## Problem
Somewhere below is a line with "The shown code" and, later, a line with "## What to carry to other kernels"; repeat those two lines and all the lines between them, exactly as they are.

(Source data)
--*--

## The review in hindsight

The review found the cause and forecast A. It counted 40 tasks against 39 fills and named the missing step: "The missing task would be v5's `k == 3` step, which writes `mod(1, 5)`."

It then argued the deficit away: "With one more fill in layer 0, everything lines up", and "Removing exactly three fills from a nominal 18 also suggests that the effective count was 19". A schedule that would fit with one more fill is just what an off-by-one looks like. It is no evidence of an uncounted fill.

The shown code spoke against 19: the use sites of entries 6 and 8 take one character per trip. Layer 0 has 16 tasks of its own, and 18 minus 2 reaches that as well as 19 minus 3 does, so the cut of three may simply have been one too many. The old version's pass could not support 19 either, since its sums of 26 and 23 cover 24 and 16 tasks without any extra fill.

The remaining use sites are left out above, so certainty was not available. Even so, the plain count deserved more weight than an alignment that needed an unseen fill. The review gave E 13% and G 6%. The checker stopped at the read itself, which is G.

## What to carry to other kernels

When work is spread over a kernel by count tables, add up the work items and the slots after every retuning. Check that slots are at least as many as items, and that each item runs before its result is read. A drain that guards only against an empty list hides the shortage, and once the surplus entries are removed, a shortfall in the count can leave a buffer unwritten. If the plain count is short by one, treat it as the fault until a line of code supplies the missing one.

--*--

## Result of this task
The shown code spoke against 19: the use sites of entries 6 and 8 take one character per trip. Layer 0 has 16 tasks of its own, and 18 minus 2 reaches that as well as 19 minus 3 does, so the cut of three may simply have been one too many. The old version's pass could not support 19 either, since its sums of 26 and 23 cover 24 and 16 tasks without any extra fill.

The remaining use sites are left out above, so certainty was not available. Even so, the plain count deserved more weight than an alignment that needed an unseen fill. The review gave E 13% and G 6%. The checker stopped at the read itself, which is G.

## What to carry to other kernels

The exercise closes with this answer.